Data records
+ + +
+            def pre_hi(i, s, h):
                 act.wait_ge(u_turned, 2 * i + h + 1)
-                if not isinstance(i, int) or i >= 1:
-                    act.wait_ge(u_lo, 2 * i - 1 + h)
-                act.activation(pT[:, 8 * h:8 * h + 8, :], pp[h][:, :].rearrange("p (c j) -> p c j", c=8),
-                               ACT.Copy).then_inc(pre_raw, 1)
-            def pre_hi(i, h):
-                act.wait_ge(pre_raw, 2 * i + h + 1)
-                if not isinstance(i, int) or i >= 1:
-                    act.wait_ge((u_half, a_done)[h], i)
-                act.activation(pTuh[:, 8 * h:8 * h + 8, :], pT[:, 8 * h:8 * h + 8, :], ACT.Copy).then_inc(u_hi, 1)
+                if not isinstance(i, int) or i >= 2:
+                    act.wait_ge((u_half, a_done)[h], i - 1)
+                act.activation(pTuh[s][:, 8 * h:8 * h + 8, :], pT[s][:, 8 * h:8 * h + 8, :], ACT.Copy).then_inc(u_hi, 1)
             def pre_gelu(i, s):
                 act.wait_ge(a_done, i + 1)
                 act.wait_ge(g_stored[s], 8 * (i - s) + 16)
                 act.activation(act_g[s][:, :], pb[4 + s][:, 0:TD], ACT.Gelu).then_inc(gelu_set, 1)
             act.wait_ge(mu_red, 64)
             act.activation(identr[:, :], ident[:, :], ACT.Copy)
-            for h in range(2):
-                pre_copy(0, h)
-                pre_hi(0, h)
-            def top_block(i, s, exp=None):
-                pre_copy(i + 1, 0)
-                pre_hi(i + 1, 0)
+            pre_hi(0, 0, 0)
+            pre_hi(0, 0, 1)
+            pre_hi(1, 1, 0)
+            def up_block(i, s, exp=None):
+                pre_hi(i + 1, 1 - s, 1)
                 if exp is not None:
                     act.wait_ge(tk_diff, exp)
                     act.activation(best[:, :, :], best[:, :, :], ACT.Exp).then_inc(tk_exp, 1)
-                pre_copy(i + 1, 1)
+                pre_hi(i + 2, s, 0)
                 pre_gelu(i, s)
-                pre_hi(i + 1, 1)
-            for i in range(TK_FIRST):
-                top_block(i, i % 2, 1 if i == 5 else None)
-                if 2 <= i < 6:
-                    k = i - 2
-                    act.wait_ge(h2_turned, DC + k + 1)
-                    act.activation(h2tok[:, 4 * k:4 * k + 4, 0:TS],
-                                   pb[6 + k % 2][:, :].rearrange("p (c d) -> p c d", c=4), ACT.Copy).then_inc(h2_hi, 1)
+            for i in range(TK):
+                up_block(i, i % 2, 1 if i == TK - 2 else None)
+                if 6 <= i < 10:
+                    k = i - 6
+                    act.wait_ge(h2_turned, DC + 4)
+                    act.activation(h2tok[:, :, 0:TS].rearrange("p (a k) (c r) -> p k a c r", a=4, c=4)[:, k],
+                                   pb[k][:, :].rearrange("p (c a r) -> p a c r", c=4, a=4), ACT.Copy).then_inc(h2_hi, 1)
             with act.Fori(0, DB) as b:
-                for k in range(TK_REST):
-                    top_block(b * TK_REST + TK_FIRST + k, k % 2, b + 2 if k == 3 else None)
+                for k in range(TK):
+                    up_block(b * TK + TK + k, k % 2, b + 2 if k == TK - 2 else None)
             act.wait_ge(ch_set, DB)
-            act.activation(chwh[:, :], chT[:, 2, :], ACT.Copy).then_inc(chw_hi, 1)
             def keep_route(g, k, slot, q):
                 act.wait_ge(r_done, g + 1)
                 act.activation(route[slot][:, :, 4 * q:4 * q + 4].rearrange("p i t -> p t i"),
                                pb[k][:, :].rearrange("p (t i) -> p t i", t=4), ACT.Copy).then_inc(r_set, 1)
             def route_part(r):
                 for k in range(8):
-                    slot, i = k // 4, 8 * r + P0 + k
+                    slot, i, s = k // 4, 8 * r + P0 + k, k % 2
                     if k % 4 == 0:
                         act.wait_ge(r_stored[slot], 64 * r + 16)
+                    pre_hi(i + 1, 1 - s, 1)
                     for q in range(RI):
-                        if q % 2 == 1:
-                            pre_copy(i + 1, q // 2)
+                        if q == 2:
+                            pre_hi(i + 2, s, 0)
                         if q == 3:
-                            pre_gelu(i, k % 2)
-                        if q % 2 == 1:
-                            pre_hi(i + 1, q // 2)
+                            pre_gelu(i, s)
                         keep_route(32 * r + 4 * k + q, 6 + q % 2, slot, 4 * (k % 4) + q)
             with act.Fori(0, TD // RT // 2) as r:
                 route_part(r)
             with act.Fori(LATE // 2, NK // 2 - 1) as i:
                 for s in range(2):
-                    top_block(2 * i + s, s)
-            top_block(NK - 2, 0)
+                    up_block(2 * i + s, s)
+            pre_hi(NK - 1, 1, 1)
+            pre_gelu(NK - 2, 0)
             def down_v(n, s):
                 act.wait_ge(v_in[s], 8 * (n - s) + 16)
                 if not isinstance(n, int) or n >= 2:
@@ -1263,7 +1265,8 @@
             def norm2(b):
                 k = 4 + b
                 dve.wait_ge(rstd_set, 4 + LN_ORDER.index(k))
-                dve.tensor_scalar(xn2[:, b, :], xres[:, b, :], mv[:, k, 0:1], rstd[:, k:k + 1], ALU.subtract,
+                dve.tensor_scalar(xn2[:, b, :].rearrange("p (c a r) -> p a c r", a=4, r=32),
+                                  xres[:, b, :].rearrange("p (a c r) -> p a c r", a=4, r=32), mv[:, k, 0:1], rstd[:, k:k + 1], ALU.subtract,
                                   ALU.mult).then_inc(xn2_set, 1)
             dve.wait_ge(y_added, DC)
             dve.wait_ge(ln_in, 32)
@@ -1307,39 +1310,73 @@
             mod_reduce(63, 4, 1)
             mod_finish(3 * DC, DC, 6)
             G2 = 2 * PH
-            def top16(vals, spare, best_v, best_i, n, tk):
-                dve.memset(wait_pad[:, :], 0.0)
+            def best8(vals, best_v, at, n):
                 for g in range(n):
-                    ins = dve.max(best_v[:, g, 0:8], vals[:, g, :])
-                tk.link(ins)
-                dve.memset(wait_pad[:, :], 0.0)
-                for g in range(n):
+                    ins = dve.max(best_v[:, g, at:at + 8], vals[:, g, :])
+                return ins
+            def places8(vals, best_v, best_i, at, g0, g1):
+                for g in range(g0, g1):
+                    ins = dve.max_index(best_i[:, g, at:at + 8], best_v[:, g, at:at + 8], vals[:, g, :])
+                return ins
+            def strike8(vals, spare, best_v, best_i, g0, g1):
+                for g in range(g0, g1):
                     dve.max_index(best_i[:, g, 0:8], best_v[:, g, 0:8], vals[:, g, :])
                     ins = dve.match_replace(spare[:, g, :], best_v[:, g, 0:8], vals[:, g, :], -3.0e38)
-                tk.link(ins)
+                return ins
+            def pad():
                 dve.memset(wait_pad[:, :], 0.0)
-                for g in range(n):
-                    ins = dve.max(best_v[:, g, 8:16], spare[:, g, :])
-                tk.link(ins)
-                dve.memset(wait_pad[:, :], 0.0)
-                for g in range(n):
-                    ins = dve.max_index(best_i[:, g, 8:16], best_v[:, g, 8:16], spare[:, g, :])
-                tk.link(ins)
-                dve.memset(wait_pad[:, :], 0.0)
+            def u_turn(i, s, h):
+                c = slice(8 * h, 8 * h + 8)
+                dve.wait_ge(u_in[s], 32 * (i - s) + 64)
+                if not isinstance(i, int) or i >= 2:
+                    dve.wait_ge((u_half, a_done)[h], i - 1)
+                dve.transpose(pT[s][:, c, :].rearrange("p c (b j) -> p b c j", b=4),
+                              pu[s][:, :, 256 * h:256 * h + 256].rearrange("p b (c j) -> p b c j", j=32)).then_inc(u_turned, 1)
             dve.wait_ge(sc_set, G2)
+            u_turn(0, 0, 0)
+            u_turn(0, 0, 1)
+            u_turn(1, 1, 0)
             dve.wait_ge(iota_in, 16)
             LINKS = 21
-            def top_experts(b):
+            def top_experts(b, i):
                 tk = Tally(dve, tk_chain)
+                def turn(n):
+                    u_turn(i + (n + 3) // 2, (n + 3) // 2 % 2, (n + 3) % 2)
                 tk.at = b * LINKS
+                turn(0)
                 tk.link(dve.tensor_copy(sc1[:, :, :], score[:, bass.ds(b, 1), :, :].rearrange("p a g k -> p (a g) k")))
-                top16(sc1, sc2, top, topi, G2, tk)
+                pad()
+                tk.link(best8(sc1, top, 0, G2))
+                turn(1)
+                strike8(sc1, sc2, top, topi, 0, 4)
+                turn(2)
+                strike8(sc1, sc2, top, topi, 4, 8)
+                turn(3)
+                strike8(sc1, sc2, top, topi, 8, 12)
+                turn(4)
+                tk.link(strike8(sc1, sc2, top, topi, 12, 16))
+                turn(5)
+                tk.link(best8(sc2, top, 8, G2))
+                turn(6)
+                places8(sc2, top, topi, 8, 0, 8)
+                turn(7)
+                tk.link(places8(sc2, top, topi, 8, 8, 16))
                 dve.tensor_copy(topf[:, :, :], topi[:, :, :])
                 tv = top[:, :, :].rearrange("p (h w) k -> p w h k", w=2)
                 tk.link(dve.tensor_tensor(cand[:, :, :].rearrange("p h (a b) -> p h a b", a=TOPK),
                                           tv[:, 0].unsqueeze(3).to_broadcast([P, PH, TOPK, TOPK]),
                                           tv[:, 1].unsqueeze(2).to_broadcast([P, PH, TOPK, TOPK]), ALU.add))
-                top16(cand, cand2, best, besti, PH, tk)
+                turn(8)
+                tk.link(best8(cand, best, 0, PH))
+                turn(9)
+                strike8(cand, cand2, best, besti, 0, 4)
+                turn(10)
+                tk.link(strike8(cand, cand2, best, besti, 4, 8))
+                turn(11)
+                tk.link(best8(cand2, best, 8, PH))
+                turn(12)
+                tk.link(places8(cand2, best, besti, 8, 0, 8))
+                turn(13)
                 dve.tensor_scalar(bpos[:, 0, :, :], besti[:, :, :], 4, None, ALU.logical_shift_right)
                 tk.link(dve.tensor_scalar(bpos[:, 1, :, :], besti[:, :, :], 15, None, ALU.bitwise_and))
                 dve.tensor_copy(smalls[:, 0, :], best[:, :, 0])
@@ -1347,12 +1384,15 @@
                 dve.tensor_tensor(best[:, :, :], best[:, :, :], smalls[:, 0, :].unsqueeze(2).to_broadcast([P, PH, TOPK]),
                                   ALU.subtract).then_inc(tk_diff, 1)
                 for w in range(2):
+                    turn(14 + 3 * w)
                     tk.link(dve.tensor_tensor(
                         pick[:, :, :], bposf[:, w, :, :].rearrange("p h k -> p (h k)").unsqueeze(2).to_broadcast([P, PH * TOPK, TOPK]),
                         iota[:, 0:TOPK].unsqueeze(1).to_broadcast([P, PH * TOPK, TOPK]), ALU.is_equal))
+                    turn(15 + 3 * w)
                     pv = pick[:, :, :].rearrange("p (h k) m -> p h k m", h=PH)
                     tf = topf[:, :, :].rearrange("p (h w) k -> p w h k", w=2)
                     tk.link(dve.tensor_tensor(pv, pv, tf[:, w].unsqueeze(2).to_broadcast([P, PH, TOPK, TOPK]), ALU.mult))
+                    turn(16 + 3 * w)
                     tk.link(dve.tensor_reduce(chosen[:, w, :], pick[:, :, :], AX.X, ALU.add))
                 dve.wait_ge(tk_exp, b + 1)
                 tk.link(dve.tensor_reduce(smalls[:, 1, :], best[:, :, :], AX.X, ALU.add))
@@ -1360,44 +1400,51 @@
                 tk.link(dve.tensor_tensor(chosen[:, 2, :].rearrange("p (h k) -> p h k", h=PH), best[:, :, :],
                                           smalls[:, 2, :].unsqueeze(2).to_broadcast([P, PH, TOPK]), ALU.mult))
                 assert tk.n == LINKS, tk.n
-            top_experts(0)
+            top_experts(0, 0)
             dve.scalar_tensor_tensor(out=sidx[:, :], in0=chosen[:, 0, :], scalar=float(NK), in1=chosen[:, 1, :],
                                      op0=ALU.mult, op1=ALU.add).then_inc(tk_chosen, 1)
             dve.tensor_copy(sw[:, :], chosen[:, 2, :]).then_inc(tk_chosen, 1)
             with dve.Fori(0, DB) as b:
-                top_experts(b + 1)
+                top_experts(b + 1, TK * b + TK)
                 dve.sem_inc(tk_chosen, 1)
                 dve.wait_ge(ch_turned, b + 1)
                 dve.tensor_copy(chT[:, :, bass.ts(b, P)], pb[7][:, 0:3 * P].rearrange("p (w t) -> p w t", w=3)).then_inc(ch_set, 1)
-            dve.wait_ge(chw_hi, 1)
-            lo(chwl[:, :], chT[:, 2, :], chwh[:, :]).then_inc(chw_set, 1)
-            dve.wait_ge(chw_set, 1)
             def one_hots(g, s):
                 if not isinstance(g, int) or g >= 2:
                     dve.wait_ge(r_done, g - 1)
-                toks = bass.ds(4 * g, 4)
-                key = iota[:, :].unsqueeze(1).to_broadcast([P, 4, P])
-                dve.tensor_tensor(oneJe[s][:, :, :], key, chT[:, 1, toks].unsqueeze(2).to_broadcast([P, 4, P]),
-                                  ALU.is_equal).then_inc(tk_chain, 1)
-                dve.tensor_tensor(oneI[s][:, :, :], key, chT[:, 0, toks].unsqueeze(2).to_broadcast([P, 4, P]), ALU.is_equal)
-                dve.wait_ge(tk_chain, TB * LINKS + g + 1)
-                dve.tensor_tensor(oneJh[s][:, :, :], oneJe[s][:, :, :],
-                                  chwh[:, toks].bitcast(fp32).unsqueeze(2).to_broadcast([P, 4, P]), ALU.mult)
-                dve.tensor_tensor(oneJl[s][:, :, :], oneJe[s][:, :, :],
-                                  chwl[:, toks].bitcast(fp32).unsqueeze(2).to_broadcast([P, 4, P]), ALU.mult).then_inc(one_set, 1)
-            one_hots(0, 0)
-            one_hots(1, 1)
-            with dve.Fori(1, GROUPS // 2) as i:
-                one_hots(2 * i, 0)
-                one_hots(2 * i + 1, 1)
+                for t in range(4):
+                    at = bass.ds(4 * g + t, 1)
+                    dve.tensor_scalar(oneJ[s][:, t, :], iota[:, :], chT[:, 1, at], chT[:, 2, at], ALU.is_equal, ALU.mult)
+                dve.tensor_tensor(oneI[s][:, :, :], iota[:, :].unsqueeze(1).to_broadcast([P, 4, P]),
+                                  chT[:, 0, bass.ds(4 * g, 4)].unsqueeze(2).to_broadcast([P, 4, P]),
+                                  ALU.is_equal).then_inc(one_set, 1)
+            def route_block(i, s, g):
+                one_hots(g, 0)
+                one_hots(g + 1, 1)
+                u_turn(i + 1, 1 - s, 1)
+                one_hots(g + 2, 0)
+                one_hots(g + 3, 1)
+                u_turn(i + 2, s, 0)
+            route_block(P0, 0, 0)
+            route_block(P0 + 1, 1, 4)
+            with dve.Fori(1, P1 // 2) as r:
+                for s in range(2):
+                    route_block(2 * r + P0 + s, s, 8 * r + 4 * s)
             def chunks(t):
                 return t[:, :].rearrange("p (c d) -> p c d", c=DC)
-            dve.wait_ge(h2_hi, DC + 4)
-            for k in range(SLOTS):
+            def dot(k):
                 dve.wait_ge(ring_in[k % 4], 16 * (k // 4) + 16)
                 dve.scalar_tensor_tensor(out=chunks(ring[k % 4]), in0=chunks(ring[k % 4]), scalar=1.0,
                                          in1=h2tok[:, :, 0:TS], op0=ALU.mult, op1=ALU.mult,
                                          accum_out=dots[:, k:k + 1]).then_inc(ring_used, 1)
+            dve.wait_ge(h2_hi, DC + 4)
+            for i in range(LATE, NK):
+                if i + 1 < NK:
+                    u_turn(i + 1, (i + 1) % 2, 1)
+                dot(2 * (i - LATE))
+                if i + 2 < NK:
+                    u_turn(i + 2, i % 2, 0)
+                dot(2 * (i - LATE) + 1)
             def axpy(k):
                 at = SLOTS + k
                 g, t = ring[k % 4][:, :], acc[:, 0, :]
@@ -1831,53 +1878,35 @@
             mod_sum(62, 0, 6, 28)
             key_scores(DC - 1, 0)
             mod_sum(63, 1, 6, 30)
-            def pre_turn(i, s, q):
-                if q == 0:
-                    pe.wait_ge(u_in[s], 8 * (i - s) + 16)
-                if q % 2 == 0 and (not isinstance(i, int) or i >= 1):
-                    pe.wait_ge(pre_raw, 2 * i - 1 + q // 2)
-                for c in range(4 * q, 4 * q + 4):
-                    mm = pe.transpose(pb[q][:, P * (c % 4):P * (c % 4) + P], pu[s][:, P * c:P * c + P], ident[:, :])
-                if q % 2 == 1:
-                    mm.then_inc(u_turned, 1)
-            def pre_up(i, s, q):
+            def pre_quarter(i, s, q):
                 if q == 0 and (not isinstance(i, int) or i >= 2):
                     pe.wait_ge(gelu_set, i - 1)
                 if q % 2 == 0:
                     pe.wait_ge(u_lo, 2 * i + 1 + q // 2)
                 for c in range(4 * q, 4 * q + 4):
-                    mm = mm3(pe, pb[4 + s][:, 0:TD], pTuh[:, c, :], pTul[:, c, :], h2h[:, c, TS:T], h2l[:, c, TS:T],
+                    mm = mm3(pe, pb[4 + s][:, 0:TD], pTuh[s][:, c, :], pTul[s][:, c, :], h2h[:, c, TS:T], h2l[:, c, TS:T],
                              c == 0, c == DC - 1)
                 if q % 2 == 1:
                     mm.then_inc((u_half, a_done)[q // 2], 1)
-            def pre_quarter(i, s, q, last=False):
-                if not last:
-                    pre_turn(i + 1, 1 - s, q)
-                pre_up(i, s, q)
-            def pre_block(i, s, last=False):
+ + +
• [EXERCISE] Search the data above and return each line in which "LINKS" occurs.

• [RESPONSE]
             LINKS = 21
                 tk.at = b * LINKS
                 assert tk.n == LINKS, tk.n
-                dve.wait_ge(tk_chain, TB * LINKS + g + 1)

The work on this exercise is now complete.